How to complete this task:
Without changing a single word, output each entry.

Collected data:

# # #

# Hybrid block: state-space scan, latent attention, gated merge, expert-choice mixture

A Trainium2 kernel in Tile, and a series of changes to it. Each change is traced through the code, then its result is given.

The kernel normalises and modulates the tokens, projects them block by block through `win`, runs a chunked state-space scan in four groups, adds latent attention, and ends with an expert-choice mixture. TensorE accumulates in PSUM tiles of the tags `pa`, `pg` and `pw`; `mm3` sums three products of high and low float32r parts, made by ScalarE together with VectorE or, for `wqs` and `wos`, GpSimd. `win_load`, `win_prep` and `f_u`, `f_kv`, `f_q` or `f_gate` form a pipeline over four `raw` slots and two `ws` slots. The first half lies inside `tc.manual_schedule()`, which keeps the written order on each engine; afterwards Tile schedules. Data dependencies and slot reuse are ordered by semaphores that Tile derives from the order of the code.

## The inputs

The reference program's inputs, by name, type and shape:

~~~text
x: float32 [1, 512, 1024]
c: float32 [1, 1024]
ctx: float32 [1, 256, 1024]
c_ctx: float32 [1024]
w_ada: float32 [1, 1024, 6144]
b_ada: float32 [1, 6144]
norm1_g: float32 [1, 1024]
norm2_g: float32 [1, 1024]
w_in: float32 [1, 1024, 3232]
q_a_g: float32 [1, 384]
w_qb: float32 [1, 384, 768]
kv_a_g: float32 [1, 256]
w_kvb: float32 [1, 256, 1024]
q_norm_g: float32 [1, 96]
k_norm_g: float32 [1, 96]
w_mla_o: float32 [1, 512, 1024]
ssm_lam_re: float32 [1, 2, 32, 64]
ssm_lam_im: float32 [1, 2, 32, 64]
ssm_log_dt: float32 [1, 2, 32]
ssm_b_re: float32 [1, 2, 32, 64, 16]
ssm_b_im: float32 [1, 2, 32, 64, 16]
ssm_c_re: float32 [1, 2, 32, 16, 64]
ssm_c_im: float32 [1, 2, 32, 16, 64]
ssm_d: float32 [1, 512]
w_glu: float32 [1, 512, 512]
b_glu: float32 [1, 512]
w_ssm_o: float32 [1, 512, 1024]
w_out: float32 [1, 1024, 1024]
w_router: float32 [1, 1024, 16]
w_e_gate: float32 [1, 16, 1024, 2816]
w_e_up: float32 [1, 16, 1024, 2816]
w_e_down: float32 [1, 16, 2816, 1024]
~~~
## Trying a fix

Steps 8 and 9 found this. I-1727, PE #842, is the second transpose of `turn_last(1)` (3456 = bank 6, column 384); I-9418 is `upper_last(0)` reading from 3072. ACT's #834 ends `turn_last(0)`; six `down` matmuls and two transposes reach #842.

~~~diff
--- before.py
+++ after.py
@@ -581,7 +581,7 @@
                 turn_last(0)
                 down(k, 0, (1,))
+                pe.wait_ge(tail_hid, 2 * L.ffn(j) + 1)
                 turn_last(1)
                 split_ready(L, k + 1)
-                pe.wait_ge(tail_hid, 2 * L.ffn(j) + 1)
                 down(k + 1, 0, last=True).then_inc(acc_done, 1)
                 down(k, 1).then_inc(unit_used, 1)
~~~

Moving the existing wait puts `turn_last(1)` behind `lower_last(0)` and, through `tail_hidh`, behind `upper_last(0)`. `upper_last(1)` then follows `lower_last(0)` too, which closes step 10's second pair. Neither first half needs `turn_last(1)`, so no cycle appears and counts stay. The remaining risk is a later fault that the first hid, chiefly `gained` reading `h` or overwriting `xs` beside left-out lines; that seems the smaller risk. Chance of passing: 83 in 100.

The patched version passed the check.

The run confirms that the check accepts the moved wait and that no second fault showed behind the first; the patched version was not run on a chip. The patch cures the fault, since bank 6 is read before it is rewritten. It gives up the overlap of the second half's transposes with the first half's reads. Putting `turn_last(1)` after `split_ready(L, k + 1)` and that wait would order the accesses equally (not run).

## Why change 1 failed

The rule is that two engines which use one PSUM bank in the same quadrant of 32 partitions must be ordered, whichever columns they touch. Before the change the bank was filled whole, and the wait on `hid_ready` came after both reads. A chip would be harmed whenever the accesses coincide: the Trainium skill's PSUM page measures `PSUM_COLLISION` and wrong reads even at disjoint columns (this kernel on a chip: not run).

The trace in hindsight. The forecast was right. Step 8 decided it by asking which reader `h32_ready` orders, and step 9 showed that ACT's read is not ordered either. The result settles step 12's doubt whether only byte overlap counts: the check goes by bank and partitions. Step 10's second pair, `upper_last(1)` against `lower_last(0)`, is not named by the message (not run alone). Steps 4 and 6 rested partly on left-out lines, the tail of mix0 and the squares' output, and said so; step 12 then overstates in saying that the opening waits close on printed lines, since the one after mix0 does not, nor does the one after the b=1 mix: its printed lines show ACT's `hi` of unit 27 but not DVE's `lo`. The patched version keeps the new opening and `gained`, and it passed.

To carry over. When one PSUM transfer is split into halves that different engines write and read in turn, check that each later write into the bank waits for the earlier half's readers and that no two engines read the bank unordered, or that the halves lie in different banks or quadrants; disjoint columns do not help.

# # #

Written response:
# Hybrid block: state-space scan, latent attention, gated merge, expert-choice mixture

A Trainium2 kernel in Tile, and a series of changes to it. Each change is traced through the code, then its result is given.

The kernel normalises and modulates the tokens, projects them block by block through `win`, runs a chunked state-space scan in four groups, adds latent attention, and ends with an expert-choice mixture. TensorE accumulates in PSUM tiles of the tags `pa`, `pg` and `pw`; `mm3` sums three products of high and low float32r parts, made by ScalarE together with VectorE or, for `wqs` and `wos`, GpSimd. `win_load`, `win_prep` and `f_u`, `f_kv`, `f_q` or `f_gate` form a pipeline over four `raw` slots and two `ws` slots. The first half lies inside `tc.manual_schedule()`, which keeps the written order on each engine; afterwards Tile schedules. Data dependencies and slot reuse are ordered by semaphores that Tile derives from the order of the code.

## The inputs

The reference program's inputs, by name, type and shape:

~~~text
x: float32 [1, 512, 1024]
c: float32 [1, 1024]
ctx: float32 [1, 256, 1024]
c_ctx: float32 [1024]
w_ada: float32 [1, 1024, 6144]
b_ada: float32 [1, 6144]
norm1_g: float32 [1, 1024]
norm2_g: float32 [1, 1024]
w_in: float32 [1, 1024, 3232]
q_a_g: float32 [1, 384]
w_qb: float32 [1, 384, 768]
kv_a_g: float32 [1, 256]
w_kvb: float32 [1, 256, 1024]
q_norm_g: float32 [1, 96]
k_norm_g: float32 [1, 96]
w_mla_o: float32 [1, 512, 1024]
ssm_lam_re: float32 [1, 2, 32, 64]
ssm_lam_im: float32 [1, 2, 32, 64]
ssm_log_dt: float32 [1, 2, 32]
ssm_b_re: float32 [1, 2, 32, 64, 16]
ssm_b_im: float32 [1, 2, 32, 64, 16]
ssm_c_re: float32 [1, 2, 32, 16, 64]
ssm_c_im: float32 [1, 2, 32, 16, 64]
ssm_d: float32 [1, 512]
w_glu: float32 [1, 512, 512]
b_glu: float32 [1, 512]
w_ssm_o: float32 [1, 512, 1024]
w_out: float32 [1, 1024, 1024]
w_router: float32 [1, 1024, 16]
w_e_gate: float32 [1, 16, 1024, 2816]
w_e_up: float32 [1, 16, 1024, 2816]
w_e_down: float32 [1, 16, 2816, 1024]
~~~
## Trying a fix

Steps 8 and 9 found this. I-1727, PE #842, is the second transpose of `turn_last(1)` (3456 = bank 6, column 384); I-9418 is `upper_last(0)` reading from 3072. ACT's #834 ends `turn_last(0)`; six `down` matmuls and two transposes reach #842.

~~~diff
--- before.py
+++ after.py
@@ -581,7 +581,7 @@
                 turn_last(0)
                 down(k, 0, (1,))
+                pe.wait_ge(tail_hid, 2 * L.ffn(j) + 1)
                 turn_last(1)
                 split_ready(L, k + 1)
-                pe.wait_ge(tail_hid, 2 * L.ffn(j) + 1)
                 down(k + 1, 0, last=True).then_inc(acc_done, 1)
                 down(k, 1).then_inc(unit_used, 1)
~~~

Moving the existing wait puts `turn_last(1)` behind `lower_last(0)` and, through `tail_hidh`, behind `upper_last(0)`. `upper_last(1)` then follows `lower_last(0)` too, which closes step 10's second pair. Neither first half needs `turn_last(1)`, so no cycle appears and counts stay. The remaining risk is a later fault that the first hid, chiefly `gained` reading `h` or overwriting `xs` beside left-out lines; that seems the smaller risk. Chance of passing: 83 in 100.

The patched version passed the check.

The run confirms that the check accepts the moved wait and that no second fault showed behind the first; the patched version was not run on a chip. The patch cures the fault, since bank 6 is read before it is rewritten. It gives up the overlap of the second half's transposes with the first half's reads. Putting `turn_last(1)` after `split_ready(L, k + 1)` and that wait would order the accesses equally (not run).

## Why change 1 failed

The rule is that two engines which use one PSUM bank in the same quadrant of 32 partitions must be ordered, whichever columns they touch. Before the change the bank was filled whole, and the wait on `hid_ready` came after both reads. A chip would be harmed whenever the accesses coincide: the Trainium skill's PSUM page measures `PSUM_COLLISION` and wrong reads even at disjoint columns (this kernel on a chip: not run).

The trace in hindsight. The forecast was right. Step 8 decided it by asking which reader `h32_ready` orders, and step 9 showed that ACT's read is not ordered either. The result settles step 12's doubt whether only byte overlap counts: the check goes by bank and partitions. Step 10's second pair, `upper_last(1)` against `lower_last(0)`, is not named by the message (not run alone). Steps 4 and 6 rested partly on left-out lines, the tail of mix0 and the squares' output, and said so; step 12 then overstates in saying that the opening waits close on printed lines, since the one after mix0 does not, nor does the one after the b=1 mix: its printed lines show ACT's `hi` of unit 27 but not DVE's `lo`. The patched version keeps the new opening and `gained`, and it passed.

To carry over. When one PSUM transfer is split into halves that different engines write and read in turn, check that each later write into the bank waits for the earlier half's readers and that no two engines read the bank unordered, or that the halves lie in different banks or quadrants; disjoint columns do not help.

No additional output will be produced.